Exercise instructions: Of all the entries below, only the lines from the one with "10. Lifetime of" up to and including the one with "13. Weighing. The" are to be duplicated exactly.

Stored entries
◆ ◆ ◆ ◆

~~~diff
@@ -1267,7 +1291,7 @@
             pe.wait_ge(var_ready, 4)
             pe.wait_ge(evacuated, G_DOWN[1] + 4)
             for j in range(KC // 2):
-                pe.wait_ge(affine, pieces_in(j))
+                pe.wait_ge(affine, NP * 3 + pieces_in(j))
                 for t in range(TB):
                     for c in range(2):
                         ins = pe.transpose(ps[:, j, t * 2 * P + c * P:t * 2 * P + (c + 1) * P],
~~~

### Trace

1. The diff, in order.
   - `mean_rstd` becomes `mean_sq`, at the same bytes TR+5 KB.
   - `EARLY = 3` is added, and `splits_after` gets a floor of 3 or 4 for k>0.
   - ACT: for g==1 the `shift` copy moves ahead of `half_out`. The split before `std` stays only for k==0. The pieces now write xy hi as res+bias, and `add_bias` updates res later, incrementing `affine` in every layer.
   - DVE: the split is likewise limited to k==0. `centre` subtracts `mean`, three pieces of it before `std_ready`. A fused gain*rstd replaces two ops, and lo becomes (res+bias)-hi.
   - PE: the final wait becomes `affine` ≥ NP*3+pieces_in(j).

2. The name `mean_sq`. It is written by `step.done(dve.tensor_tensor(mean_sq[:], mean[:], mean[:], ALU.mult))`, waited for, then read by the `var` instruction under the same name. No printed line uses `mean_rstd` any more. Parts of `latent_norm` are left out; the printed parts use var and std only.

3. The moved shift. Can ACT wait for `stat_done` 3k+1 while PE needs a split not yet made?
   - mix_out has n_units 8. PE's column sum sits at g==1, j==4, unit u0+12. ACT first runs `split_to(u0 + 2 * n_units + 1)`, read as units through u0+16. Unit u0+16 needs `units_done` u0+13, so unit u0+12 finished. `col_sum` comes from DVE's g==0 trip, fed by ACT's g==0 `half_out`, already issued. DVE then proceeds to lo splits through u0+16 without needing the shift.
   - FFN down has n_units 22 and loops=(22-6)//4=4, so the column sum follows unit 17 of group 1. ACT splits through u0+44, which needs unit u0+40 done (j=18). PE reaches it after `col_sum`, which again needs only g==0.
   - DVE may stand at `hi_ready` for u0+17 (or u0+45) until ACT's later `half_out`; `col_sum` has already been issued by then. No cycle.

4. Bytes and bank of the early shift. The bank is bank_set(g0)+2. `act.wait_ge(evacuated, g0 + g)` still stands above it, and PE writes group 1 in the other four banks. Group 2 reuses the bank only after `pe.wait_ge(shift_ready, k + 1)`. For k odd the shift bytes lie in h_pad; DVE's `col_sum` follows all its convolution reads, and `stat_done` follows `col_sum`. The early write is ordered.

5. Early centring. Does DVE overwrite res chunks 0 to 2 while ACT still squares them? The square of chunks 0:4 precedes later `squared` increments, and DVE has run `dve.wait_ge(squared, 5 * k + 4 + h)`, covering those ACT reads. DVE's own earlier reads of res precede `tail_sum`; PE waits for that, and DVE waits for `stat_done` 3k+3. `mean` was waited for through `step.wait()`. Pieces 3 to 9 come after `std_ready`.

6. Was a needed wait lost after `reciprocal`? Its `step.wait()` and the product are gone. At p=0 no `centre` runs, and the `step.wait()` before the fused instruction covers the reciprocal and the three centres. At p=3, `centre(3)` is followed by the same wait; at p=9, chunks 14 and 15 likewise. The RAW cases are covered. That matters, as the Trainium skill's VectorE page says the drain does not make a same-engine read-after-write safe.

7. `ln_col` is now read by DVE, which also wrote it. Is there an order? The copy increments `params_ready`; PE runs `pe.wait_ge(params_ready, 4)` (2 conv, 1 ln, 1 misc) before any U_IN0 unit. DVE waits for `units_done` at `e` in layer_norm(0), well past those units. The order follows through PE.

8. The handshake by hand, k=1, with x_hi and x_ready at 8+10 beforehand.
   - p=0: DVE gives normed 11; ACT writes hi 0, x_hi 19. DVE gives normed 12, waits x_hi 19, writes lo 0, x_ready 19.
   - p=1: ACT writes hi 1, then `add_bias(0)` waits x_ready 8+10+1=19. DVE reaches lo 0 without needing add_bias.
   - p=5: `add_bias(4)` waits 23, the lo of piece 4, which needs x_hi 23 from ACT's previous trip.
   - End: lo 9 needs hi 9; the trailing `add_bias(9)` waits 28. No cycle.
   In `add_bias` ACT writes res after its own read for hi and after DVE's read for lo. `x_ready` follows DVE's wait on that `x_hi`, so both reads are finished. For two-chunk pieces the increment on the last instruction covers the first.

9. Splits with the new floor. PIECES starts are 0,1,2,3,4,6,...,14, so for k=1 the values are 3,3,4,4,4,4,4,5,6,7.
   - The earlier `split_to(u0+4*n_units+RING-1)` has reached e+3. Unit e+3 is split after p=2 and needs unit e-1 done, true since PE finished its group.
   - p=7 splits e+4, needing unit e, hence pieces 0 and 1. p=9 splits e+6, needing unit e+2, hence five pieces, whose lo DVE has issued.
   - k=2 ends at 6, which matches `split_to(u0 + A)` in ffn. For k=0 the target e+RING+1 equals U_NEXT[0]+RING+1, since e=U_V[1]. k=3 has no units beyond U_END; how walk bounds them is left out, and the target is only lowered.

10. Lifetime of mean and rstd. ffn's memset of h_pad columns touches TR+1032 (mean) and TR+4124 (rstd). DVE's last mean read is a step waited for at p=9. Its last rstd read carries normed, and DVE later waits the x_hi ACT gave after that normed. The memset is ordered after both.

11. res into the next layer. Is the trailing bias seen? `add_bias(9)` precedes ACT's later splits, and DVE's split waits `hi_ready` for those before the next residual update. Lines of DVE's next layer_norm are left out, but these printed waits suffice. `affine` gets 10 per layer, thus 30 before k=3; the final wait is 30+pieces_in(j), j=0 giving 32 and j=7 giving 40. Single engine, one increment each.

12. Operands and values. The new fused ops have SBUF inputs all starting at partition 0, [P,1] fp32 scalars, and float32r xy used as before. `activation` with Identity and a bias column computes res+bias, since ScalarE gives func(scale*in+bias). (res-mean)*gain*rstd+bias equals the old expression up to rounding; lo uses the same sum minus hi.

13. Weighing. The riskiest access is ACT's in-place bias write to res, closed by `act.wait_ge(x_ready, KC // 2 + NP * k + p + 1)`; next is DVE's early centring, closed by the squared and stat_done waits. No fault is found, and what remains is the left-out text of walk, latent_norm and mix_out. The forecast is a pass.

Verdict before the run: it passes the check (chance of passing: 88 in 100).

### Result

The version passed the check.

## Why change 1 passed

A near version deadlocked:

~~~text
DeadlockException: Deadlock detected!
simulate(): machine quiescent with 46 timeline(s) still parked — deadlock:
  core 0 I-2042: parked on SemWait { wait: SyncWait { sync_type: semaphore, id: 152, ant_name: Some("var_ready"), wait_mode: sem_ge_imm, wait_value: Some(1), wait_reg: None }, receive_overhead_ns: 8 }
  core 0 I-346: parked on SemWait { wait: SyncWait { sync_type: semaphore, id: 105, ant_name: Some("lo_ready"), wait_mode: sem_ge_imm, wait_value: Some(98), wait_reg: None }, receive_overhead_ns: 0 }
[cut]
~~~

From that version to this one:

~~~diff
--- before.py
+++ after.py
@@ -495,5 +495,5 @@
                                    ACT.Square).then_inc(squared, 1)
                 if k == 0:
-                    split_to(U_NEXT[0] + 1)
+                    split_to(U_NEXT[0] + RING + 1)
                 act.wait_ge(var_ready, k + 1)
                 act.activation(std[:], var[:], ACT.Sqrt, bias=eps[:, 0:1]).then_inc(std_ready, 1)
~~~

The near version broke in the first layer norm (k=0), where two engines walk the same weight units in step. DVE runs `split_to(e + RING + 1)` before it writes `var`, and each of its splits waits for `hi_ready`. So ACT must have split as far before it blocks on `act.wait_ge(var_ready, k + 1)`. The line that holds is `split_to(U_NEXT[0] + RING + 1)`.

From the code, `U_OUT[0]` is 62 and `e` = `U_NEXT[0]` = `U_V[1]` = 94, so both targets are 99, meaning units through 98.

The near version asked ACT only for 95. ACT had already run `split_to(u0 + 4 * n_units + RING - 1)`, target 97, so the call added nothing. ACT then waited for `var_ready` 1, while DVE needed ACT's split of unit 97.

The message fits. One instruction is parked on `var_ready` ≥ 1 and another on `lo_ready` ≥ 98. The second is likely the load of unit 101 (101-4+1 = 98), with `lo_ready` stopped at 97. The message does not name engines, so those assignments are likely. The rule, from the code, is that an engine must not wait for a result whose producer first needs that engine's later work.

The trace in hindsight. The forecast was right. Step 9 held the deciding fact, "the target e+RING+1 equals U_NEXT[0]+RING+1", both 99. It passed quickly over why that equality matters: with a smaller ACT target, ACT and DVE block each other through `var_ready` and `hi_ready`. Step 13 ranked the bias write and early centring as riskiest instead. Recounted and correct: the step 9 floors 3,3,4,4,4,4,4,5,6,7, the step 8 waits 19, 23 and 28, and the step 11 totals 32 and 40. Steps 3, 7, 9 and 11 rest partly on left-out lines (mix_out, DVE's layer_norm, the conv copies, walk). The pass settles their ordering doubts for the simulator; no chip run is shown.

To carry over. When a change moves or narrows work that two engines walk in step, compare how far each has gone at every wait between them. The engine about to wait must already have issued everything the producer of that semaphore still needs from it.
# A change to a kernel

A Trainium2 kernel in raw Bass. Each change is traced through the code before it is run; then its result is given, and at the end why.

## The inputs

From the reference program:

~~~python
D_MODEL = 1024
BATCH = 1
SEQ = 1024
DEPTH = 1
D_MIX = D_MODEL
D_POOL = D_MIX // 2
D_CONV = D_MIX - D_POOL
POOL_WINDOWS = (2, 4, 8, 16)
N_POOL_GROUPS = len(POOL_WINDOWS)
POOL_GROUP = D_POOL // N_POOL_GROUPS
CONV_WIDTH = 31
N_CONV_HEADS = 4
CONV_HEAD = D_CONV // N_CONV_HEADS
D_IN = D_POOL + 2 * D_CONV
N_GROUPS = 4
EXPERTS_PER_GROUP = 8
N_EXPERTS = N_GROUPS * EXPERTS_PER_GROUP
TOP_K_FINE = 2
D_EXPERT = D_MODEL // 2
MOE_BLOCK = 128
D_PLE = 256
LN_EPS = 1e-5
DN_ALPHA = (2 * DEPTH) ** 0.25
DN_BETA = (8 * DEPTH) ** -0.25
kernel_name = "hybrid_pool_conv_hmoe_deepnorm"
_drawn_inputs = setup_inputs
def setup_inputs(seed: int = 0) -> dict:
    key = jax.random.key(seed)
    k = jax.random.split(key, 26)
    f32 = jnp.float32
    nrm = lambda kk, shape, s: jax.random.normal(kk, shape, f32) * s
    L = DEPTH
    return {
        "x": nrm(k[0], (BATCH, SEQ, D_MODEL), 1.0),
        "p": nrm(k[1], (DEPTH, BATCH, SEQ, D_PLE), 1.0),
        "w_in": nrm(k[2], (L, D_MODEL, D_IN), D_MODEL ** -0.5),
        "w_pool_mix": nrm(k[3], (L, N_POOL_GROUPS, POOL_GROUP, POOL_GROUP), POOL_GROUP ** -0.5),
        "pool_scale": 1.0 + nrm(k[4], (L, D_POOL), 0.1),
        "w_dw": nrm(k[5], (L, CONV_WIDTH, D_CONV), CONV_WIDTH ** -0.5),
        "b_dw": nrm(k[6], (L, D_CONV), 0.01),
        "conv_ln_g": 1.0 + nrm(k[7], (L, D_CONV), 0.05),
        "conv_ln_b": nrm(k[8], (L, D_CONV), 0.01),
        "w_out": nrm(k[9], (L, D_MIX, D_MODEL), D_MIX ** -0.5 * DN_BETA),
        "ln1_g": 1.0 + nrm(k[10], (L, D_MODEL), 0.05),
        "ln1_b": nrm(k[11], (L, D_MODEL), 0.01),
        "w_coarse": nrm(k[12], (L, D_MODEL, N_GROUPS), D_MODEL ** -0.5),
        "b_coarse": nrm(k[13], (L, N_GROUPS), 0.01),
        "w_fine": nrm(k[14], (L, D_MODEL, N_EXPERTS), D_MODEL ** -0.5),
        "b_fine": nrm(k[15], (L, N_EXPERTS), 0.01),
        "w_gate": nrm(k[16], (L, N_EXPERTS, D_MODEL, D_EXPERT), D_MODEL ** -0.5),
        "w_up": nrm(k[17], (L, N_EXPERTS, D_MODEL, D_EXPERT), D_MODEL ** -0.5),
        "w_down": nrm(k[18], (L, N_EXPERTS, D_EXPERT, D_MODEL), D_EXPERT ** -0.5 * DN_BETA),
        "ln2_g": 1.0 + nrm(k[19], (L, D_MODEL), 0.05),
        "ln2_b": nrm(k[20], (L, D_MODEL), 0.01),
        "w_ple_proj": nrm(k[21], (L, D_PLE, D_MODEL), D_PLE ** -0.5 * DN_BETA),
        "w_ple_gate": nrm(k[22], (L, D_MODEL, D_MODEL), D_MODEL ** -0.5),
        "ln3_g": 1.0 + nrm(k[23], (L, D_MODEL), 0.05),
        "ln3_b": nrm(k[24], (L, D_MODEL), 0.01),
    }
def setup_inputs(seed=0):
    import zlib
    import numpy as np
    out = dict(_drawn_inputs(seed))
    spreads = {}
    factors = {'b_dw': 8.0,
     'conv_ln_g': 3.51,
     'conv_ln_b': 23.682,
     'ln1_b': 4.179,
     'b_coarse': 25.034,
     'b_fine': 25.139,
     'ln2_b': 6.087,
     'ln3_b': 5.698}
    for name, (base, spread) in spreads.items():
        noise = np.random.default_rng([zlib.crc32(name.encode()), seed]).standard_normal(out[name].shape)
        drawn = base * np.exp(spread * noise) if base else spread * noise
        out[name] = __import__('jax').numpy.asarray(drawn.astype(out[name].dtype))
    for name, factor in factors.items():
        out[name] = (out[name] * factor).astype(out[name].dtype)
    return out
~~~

◆ ◆ ◆ ◆

Reply to the task:
10. Lifetime of mean and rstd. ffn's memset of h_pad columns touches TR+1032 (mean) and TR+4124 (rstd). DVE's last mean read is a step waited for at p=9. Its last rstd read carries normed, and DVE later waits the x_hi ACT gave after that normed. The memset is ordered after both.

11. res into the next layer. Is the trailing bias seen? `add_bias(9)` precedes ACT's later splits, and DVE's split waits `hi_ready` for those before the next residual update. Lines of DVE's next layer_norm are left out, but these printed waits suffice. `affine` gets 10 per layer, thus 30 before k=3; the final wait is 30+pieces_in(j), j=0 giving 32 and j=7 giving 40. Single engine, one increment each.

12. Operands and values. The new fused ops have SBUF inputs all starting at partition 0, [P,1] fp32 scalars, and float32r xy used as before. `activation` with Identity and a bias column computes res+bias, since ScalarE gives func(scale*in+bias). (res-mean)*gain*rstd+bias equals the old expression up to rounding; lo uses the same sum minus hi.

13. Weighing. The riskiest access is ACT's in-place bias write to res, closed by `act.wait_ge(x_ready, KC // 2 + NP * k + p + 1)`; next is DVE's early centring, closed by the squared and stat_done waits. No fault is found, and what remains is the left-out text of walk, latent_norm and mix_out. The forecast is a pass.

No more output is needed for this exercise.